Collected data
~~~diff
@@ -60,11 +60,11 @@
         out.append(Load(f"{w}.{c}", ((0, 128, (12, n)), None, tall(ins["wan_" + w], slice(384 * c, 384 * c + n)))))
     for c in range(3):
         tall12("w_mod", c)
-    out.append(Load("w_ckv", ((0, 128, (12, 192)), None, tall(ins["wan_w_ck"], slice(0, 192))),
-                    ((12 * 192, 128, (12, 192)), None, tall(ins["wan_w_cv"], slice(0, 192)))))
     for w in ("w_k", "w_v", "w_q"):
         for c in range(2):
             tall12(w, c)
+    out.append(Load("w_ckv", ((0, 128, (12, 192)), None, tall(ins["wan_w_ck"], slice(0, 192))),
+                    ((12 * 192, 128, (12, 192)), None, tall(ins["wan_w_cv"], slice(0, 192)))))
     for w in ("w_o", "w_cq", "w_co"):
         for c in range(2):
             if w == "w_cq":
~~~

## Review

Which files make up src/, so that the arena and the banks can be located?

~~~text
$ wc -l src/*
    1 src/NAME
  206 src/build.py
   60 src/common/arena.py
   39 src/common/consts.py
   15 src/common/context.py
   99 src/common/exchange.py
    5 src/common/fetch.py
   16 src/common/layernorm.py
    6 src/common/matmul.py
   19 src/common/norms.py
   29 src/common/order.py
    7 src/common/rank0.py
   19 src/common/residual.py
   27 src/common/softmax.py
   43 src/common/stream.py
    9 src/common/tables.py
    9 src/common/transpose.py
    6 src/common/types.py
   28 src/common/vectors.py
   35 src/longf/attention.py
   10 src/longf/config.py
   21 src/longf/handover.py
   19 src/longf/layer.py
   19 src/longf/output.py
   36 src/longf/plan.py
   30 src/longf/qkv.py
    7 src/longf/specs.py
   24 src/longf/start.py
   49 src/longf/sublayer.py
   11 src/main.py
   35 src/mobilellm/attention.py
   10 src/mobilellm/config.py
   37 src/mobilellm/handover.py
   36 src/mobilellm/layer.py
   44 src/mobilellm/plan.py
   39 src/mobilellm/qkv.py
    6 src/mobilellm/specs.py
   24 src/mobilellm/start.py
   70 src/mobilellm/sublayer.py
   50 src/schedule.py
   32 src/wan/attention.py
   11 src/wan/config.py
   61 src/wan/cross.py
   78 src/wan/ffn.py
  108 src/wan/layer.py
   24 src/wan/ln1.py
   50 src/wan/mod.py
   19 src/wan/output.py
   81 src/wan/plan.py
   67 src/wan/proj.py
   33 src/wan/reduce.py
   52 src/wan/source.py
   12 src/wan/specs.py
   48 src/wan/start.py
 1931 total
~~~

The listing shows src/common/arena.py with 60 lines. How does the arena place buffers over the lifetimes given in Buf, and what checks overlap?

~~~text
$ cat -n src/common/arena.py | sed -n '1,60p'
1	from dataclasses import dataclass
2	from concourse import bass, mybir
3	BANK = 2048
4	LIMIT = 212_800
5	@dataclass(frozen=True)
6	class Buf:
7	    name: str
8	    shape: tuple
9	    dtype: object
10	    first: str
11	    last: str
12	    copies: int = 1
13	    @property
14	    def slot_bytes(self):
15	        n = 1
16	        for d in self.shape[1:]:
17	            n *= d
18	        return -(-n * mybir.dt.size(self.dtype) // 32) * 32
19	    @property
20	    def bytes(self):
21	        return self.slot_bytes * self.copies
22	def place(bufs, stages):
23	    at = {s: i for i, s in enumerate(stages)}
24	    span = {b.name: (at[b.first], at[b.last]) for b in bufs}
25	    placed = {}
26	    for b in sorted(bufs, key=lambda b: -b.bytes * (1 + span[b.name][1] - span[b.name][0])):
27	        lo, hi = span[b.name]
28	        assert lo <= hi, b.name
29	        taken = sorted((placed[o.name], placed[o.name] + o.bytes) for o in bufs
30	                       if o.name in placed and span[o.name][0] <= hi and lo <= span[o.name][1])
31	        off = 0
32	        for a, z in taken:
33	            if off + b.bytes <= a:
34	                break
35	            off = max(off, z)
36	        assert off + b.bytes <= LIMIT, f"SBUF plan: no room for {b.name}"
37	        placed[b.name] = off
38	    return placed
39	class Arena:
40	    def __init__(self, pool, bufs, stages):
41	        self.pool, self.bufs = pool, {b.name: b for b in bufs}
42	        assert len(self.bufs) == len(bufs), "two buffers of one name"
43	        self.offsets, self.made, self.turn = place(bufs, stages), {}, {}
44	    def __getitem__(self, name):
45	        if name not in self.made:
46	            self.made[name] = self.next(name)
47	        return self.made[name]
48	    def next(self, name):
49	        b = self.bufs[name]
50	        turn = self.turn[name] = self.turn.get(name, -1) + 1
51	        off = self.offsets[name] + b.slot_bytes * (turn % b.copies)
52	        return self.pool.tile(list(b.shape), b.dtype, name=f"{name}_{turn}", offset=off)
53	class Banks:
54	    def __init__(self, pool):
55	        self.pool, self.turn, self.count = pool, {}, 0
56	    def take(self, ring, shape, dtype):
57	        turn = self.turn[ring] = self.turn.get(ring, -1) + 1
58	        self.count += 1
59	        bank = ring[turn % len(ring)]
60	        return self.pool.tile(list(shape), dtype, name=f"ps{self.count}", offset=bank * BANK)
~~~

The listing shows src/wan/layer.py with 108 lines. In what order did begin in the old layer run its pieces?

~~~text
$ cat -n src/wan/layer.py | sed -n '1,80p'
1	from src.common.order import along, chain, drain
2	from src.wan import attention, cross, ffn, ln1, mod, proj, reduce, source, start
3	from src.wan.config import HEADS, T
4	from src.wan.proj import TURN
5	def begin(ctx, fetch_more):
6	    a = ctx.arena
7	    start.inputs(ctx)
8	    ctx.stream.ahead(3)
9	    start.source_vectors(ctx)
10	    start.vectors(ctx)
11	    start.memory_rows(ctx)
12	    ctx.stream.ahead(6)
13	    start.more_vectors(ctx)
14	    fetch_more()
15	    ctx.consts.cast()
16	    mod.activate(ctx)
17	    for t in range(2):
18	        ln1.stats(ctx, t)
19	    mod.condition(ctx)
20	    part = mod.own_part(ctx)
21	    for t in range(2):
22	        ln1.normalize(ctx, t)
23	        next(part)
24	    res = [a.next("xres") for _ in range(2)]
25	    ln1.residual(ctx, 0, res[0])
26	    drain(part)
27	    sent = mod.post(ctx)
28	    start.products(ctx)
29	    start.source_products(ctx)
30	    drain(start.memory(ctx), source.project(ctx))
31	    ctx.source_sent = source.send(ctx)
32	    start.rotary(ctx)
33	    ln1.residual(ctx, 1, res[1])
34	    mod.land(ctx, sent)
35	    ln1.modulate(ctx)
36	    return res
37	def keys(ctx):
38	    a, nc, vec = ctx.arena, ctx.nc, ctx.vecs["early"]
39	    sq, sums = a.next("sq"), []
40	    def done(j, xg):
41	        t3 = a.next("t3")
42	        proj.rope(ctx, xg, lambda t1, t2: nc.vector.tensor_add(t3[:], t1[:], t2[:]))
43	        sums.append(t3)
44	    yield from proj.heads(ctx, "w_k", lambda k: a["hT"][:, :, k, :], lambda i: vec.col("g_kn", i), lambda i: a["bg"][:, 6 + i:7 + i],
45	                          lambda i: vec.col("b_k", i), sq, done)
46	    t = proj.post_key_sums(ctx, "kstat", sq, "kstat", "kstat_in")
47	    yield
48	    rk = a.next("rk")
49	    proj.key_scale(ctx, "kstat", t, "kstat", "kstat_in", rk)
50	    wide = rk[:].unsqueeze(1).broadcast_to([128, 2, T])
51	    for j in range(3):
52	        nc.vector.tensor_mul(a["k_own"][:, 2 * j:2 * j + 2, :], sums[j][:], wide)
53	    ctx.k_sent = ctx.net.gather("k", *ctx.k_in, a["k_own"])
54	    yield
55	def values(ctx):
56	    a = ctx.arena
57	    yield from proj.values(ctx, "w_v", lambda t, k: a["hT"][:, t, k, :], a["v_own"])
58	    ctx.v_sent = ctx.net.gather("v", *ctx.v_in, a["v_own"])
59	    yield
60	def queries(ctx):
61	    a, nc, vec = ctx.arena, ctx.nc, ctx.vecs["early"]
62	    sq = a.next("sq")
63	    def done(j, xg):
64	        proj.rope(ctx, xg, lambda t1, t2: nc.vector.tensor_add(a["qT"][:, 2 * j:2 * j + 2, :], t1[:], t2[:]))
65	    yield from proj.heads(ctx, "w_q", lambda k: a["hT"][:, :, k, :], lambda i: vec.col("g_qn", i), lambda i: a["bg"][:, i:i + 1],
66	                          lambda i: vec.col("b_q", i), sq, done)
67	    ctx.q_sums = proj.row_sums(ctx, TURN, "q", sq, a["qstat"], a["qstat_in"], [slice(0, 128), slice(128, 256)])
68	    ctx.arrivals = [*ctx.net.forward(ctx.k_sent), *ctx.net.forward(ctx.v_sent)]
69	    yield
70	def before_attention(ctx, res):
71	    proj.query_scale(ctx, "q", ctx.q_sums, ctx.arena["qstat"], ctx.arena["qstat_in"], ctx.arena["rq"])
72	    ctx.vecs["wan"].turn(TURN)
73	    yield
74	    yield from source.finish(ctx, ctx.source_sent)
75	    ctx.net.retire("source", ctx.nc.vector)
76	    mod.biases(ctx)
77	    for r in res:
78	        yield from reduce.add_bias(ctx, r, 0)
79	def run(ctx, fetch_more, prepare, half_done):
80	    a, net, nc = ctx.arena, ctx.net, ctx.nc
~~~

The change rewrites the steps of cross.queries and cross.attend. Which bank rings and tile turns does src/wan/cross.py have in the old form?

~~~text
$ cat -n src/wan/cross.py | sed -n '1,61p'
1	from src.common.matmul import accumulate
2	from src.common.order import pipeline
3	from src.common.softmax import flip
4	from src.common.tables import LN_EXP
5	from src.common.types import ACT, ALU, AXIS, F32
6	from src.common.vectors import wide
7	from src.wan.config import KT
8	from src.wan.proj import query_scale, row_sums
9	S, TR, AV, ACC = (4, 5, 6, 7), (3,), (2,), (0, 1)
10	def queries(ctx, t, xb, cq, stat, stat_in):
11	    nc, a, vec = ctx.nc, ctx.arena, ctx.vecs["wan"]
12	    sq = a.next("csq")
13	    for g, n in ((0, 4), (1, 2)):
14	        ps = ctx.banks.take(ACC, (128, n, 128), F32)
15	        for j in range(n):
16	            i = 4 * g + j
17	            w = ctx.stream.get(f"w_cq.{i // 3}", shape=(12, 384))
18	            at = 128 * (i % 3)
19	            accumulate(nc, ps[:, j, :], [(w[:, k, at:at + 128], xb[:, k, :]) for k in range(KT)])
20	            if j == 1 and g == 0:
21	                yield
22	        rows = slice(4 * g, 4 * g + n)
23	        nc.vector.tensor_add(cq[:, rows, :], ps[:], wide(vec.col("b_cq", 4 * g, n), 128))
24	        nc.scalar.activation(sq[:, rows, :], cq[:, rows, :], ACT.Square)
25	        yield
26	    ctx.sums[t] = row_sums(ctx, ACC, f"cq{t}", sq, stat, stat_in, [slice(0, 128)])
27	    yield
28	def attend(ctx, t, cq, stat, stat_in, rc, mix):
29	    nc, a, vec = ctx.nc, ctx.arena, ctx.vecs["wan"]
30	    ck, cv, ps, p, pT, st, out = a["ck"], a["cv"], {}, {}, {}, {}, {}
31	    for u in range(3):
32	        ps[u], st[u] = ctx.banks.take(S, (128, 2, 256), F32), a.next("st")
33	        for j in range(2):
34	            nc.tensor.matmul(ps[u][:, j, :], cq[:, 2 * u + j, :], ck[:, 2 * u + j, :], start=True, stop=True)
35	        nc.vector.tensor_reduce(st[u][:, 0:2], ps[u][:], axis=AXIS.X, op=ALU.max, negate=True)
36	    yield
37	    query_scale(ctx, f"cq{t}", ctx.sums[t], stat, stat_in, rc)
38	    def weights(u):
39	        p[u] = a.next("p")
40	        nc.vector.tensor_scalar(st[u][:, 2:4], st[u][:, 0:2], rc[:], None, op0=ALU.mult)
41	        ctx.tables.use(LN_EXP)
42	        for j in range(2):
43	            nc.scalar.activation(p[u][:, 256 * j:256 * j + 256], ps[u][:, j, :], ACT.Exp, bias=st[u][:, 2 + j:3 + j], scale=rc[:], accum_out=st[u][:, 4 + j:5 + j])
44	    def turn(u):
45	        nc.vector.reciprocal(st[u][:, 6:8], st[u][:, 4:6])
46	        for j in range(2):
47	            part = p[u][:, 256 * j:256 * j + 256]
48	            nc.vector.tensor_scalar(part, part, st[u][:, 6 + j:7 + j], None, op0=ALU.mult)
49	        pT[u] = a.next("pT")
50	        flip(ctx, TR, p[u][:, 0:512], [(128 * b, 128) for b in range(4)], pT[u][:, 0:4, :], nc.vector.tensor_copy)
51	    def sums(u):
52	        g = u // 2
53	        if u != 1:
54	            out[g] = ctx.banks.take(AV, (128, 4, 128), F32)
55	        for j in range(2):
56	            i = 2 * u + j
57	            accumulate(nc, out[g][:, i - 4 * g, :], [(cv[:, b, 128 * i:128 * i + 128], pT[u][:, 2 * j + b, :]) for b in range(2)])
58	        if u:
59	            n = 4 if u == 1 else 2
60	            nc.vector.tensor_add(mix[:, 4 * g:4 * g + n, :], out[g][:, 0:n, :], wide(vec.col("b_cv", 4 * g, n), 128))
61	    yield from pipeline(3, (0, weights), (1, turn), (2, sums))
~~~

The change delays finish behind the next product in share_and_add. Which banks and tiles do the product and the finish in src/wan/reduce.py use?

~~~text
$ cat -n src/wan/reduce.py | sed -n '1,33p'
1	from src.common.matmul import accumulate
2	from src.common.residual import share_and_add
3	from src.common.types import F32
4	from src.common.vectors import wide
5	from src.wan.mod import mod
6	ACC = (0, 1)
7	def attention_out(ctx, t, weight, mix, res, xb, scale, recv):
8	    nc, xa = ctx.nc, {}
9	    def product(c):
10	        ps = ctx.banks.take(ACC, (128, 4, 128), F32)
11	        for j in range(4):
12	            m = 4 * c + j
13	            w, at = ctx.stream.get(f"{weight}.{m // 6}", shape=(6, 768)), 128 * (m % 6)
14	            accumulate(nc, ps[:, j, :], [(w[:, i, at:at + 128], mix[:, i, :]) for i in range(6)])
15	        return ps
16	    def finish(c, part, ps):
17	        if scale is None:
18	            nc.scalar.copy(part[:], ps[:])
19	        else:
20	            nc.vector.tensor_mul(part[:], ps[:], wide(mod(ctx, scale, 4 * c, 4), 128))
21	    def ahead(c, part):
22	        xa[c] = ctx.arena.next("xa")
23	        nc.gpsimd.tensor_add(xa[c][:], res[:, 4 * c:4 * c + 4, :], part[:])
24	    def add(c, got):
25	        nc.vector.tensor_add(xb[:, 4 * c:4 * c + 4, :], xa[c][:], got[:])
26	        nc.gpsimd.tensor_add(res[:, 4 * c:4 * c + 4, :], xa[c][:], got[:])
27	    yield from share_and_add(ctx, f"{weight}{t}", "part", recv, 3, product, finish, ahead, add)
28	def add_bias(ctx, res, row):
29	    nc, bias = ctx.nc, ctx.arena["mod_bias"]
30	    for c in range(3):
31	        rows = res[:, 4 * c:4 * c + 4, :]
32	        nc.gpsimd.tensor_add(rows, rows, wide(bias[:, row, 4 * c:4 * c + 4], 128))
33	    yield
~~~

Exercise: Return, from the data above, each line in which the string "flip" appears.

Solution to this exercise:
3	from src.common.softmax import flip
50	        flip(ctx, TR, p[u][:, 0:512], [(128 * b, 128) for b in range(4)], pT[u][:, 0:4, :], nc.vector.tensor_copy)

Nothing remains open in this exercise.